▶ Activity: When a line in the data below includes "name", pick it out and copy it.

▶ Data records:
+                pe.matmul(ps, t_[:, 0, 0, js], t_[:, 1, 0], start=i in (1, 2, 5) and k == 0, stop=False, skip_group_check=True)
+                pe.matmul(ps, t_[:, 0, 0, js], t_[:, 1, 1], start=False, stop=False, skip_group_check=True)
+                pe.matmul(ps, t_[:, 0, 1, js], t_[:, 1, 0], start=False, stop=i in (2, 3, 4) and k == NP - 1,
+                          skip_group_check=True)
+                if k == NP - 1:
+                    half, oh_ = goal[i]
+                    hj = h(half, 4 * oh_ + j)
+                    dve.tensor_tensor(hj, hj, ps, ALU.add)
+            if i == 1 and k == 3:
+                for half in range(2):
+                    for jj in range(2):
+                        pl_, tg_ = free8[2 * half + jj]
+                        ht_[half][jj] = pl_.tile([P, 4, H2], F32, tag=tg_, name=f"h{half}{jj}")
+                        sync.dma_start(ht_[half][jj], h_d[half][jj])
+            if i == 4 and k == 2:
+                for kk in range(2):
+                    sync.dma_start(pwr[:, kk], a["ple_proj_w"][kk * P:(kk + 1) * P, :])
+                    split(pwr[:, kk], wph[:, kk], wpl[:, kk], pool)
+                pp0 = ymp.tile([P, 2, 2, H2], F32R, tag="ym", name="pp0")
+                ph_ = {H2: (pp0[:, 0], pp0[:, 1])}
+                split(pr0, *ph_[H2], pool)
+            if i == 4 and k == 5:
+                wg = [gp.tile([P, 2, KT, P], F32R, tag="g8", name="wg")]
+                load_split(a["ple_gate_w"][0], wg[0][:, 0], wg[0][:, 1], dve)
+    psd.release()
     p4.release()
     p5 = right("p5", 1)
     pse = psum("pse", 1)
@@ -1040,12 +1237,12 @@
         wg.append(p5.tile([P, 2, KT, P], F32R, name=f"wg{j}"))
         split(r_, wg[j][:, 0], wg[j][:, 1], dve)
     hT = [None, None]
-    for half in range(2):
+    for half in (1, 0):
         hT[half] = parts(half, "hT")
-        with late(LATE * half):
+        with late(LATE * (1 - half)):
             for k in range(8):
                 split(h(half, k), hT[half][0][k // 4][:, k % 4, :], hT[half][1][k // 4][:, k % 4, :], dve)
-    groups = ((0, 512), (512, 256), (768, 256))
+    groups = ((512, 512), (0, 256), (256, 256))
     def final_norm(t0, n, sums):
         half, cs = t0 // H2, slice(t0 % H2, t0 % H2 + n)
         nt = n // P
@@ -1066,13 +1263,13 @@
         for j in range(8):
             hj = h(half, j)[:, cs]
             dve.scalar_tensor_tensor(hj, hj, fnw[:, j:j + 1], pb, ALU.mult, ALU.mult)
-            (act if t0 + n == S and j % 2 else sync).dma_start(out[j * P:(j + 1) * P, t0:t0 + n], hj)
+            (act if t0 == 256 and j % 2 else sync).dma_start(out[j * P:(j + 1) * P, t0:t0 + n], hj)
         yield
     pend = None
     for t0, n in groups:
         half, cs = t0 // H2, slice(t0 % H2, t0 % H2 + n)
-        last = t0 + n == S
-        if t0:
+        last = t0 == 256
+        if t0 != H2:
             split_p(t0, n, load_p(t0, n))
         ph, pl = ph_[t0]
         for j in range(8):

▶ Completed task:
+                        ht_[half][jj] = pl_.tile([P, 4, H2], F32, tag=tg_, name=f"h{half}{jj}")
+                pp0 = ymp.tile([P, 2, 2, H2], F32R, tag="ym", name="pp0")
+                wg = [gp.tile([P, 2, KT, P], F32R, tag="g8", name="wg")]
         wg.append(p5.tile([P, 2, KT, P], F32R, name=f"wg{j}"))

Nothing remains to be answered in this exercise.